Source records
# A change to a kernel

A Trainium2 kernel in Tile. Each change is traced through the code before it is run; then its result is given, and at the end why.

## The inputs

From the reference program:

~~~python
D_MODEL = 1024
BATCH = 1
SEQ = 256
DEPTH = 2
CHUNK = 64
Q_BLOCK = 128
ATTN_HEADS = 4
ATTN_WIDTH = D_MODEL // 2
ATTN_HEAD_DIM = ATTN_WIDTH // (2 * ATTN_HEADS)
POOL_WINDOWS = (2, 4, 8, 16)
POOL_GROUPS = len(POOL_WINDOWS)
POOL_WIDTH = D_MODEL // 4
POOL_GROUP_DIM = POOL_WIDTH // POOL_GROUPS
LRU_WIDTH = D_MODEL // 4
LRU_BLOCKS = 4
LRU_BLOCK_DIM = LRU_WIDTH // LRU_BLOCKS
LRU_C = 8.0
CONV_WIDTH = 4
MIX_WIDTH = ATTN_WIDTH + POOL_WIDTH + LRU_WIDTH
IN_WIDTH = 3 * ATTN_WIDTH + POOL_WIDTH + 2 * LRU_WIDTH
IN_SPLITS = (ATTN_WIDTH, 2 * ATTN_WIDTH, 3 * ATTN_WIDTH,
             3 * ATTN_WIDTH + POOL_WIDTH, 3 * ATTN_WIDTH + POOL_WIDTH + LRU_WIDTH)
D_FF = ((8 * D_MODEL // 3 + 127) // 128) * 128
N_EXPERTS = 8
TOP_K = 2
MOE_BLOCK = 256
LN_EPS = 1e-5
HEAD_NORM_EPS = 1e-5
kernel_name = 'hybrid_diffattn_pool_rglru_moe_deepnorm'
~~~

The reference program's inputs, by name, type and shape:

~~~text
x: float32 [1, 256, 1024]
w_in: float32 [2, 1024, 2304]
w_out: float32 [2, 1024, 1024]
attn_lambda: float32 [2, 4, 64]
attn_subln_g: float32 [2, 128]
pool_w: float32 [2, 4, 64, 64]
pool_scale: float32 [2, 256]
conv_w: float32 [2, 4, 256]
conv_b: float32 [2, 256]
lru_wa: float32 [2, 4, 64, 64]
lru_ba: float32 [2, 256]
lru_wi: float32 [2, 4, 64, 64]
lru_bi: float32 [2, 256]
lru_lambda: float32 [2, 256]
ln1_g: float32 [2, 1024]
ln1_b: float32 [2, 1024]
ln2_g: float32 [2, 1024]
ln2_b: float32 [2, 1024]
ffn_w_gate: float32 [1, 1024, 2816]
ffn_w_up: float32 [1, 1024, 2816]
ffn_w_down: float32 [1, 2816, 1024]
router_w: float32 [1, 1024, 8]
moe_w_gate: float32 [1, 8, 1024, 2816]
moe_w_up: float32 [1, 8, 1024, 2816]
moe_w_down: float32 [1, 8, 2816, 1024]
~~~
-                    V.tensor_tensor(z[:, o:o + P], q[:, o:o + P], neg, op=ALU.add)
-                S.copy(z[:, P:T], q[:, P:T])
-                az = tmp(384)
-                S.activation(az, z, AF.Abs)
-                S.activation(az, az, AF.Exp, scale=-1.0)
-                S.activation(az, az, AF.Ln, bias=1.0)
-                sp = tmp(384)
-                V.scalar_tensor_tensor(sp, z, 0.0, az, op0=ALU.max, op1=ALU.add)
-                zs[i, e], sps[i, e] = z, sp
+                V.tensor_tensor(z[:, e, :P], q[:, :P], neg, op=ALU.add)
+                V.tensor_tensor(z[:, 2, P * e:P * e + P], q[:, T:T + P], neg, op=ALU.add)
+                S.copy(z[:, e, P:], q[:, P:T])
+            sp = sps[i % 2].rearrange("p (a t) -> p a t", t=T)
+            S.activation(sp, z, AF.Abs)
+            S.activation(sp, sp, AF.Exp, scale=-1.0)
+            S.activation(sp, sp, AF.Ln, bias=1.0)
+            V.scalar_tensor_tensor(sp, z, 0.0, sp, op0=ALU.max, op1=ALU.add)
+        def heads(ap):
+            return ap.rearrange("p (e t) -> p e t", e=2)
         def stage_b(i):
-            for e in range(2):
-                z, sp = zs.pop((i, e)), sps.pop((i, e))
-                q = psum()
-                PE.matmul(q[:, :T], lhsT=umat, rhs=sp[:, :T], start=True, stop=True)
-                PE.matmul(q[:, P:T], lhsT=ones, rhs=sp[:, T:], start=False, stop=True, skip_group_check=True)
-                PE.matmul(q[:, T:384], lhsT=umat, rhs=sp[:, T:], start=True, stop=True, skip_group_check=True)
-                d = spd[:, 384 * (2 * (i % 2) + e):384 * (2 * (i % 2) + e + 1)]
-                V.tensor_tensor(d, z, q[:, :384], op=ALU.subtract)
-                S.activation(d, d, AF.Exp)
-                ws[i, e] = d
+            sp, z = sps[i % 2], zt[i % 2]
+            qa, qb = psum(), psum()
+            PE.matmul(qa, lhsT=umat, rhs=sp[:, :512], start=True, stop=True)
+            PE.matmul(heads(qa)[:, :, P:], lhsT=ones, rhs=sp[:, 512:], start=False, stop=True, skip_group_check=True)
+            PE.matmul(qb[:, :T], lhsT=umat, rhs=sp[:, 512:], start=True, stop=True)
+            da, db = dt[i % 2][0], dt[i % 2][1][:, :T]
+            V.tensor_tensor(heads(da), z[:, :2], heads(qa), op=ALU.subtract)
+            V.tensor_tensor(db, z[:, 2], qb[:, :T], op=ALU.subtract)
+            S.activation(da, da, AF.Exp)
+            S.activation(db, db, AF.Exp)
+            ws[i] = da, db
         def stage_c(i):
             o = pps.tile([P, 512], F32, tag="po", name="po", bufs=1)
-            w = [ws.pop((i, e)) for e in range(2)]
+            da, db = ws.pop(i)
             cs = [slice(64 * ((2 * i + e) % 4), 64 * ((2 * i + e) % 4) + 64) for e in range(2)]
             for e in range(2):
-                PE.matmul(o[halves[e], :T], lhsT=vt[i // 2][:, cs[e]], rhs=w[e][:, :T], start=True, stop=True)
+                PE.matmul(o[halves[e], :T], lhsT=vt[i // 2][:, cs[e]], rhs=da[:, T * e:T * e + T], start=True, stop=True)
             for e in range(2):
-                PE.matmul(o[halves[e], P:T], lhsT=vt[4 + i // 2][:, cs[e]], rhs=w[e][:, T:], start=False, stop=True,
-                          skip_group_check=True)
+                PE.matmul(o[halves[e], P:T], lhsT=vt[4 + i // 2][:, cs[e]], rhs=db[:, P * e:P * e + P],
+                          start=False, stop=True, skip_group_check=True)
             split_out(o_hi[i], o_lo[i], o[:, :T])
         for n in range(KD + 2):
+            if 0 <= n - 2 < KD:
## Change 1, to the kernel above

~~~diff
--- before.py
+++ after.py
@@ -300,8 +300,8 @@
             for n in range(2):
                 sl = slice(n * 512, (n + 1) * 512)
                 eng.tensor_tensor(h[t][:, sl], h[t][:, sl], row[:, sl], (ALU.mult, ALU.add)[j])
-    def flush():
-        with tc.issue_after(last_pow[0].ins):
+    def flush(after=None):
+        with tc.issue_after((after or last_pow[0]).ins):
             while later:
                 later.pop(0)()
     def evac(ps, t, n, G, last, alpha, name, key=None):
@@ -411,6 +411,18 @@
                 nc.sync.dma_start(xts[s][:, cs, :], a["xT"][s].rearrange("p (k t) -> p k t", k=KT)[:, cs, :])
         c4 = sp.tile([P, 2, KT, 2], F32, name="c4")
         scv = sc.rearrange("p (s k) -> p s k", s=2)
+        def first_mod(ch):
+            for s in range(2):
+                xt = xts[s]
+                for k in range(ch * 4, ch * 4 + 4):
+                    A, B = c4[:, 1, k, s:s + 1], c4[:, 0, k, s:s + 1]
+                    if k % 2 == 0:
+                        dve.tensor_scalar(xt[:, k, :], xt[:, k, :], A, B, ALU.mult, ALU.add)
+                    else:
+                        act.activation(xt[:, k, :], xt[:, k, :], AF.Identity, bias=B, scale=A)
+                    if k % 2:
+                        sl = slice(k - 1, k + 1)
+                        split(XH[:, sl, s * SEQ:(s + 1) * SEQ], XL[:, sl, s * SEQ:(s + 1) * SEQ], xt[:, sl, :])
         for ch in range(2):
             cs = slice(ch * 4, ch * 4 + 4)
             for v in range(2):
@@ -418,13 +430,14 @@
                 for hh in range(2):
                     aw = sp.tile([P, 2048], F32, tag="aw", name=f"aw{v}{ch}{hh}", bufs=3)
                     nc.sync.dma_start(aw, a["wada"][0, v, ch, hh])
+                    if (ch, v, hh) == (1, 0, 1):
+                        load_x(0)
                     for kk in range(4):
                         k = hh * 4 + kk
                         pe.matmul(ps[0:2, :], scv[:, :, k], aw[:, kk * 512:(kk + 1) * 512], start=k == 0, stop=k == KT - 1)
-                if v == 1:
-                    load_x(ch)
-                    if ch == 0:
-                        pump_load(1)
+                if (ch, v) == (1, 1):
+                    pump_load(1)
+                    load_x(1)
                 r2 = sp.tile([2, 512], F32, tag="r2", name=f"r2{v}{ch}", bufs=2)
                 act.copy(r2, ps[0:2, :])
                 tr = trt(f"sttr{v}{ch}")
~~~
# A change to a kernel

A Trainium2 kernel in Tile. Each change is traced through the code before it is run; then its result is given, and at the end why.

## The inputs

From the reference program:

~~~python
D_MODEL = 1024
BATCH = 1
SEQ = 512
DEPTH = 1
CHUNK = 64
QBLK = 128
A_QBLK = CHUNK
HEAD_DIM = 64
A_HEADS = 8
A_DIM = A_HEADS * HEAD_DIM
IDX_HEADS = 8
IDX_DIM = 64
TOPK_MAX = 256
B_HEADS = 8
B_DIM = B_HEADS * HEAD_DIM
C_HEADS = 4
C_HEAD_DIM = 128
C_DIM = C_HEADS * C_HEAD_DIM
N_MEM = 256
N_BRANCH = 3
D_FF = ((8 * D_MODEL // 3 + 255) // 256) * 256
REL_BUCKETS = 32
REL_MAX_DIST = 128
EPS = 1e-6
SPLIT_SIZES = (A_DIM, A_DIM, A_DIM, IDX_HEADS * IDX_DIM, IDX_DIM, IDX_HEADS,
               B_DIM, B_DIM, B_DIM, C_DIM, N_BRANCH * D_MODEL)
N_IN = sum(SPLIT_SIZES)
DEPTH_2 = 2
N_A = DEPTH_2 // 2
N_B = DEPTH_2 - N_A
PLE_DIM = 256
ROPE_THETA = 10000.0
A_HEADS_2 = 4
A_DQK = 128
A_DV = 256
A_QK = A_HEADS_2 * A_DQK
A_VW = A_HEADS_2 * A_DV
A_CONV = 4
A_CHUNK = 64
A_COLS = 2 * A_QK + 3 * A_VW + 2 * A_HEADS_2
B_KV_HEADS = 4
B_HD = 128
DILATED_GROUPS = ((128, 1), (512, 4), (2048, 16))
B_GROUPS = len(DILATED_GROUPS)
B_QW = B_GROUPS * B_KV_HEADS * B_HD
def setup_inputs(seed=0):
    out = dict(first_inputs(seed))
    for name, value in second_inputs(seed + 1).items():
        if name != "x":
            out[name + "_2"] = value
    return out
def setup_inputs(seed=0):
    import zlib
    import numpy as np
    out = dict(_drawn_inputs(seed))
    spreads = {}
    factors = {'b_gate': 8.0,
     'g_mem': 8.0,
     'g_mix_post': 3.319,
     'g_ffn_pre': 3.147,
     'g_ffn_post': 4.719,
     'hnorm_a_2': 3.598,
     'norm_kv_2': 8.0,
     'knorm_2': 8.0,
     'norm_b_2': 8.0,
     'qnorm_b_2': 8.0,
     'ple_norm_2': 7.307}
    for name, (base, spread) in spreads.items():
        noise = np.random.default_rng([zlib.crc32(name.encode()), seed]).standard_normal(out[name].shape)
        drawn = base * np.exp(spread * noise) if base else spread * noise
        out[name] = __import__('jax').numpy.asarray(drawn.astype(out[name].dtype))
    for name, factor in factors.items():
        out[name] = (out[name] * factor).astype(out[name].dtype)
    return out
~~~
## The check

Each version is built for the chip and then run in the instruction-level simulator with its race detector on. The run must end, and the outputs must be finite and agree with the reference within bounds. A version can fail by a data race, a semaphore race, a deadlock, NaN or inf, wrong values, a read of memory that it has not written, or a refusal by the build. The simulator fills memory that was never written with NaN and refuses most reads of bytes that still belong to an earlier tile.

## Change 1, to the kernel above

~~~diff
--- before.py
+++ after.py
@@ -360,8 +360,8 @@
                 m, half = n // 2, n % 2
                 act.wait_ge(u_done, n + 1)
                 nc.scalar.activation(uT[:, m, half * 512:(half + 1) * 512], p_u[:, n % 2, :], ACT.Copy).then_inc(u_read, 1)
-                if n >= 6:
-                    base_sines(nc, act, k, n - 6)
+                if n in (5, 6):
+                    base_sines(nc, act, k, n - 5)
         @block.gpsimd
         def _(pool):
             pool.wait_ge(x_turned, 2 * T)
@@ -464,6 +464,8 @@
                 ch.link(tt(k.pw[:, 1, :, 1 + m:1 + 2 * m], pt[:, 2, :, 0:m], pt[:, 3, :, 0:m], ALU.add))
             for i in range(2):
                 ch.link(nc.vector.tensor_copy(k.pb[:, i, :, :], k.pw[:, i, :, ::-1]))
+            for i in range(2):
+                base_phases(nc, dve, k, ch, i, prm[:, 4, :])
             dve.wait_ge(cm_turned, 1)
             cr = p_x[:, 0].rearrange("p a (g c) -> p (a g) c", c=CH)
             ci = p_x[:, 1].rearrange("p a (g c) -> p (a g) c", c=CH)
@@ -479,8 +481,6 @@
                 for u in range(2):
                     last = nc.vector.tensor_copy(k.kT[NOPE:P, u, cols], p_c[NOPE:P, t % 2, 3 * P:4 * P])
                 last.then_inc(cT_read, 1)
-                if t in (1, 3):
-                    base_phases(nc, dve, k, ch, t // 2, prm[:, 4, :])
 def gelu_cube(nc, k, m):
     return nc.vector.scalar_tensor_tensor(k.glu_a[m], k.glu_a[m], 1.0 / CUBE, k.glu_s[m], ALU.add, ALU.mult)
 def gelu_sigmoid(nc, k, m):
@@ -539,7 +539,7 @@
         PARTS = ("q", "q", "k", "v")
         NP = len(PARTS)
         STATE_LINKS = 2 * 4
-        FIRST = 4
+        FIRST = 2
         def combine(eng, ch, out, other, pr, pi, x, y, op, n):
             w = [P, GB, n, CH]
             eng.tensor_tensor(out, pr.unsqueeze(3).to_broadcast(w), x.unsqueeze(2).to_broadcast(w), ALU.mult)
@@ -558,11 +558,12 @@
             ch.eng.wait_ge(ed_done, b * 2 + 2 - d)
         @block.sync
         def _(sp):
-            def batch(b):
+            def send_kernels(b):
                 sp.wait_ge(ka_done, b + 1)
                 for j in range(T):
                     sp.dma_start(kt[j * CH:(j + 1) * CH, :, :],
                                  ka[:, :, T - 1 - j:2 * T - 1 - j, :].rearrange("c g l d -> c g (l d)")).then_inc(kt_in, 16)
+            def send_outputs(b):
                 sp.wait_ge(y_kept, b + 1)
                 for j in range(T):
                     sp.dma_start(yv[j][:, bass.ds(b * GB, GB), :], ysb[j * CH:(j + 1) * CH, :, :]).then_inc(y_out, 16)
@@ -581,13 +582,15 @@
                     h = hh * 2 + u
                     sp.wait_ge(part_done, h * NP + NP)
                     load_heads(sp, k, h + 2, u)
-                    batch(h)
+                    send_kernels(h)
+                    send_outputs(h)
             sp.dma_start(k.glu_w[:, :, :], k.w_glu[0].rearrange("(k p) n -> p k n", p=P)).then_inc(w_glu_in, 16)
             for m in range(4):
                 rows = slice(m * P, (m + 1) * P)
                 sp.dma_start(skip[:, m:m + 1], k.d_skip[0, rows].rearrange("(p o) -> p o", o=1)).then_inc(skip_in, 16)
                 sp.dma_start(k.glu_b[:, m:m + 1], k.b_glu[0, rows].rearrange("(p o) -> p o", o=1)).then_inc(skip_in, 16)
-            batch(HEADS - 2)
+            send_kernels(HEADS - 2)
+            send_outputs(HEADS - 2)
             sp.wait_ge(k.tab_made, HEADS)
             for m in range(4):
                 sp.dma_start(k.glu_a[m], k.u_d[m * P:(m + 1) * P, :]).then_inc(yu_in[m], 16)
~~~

> _Exercise objective_
Wherever the word "reference" occurs in the data, copy that whole line.

> _Task answer_
From the reference program:
The reference program's inputs, by name, type and shape:
From the reference program:
Each version is built for the chip and then run in the instruction-level simulator with its race detector on. The run must end, and the outputs must be finite and agree with the reference within bounds. A version can fail by a data race, a semaphore race, a deadlock, NaN or inf, wrong values, a read of memory that it has not written, or a refusal by the build. The simulator fills memory that was never written with NaN and refuses most reads of bytes that still belong to an earlier tile.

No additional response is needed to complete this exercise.